Records from a data source:
--
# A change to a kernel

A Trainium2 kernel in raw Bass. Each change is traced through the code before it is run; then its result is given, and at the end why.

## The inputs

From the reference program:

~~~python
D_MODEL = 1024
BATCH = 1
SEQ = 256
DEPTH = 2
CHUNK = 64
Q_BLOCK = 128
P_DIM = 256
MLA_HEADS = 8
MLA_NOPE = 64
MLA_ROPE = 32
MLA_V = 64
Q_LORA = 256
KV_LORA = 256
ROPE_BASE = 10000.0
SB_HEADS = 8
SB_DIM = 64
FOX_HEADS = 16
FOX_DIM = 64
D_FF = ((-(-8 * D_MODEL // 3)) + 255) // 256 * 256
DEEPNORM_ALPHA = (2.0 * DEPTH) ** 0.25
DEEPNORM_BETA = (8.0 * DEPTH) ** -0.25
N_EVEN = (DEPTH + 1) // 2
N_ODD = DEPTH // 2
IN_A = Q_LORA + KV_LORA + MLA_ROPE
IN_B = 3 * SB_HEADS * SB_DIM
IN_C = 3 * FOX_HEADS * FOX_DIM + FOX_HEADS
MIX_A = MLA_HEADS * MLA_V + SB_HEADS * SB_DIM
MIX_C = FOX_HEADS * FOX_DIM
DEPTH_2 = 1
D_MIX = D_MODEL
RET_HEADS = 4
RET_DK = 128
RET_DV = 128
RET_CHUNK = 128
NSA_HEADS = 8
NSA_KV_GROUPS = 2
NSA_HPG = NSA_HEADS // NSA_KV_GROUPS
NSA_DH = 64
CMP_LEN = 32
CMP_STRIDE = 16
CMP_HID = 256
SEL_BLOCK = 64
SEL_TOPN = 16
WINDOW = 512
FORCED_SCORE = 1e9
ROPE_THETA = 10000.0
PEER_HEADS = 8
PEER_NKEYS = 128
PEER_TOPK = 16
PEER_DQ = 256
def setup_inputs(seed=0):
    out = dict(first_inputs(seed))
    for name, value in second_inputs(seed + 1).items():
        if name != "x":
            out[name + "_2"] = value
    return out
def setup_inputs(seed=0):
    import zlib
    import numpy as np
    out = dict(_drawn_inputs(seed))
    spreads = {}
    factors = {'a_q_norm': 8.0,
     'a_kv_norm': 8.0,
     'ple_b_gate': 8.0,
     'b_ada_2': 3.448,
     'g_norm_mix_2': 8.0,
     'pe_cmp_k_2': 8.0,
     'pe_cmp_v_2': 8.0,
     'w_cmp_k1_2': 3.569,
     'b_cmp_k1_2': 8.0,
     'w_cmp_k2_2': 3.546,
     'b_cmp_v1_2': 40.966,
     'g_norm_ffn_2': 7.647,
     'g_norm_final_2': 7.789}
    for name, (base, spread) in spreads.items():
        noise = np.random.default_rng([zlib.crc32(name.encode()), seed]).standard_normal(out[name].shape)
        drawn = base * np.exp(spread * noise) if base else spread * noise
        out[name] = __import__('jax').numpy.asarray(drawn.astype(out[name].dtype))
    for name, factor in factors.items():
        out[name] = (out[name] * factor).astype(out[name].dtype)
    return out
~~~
--
- _Task prompt_
Using the records above, set down exactly the lines from the one with "ROPE_BASE = 10000.0" through the one with "RET_DV = 128", inclusive, and nothing more.

- _Answer below_
ROPE_BASE = 10000.0
SB_HEADS = 8
SB_DIM = 64
FOX_HEADS = 16
FOX_DIM = 64
D_FF = ((-(-8 * D_MODEL // 3)) + 255) // 256 * 256
DEEPNORM_ALPHA = (2.0 * DEPTH) ** 0.25
DEEPNORM_BETA = (8.0 * DEPTH) ** -0.25
N_EVEN = (DEPTH + 1) // 2
N_ODD = DEPTH // 2
IN_A = Q_LORA + KV_LORA + MLA_ROPE
IN_B = 3 * SB_HEADS * SB_DIM
IN_C = 3 * FOX_HEADS * FOX_DIM + FOX_HEADS
MIX_A = MLA_HEADS * MLA_V + SB_HEADS * SB_DIM
MIX_C = FOX_HEADS * FOX_DIM
DEPTH_2 = 1
D_MIX = D_MODEL
RET_HEADS = 4
RET_DK = 128
RET_DV = 128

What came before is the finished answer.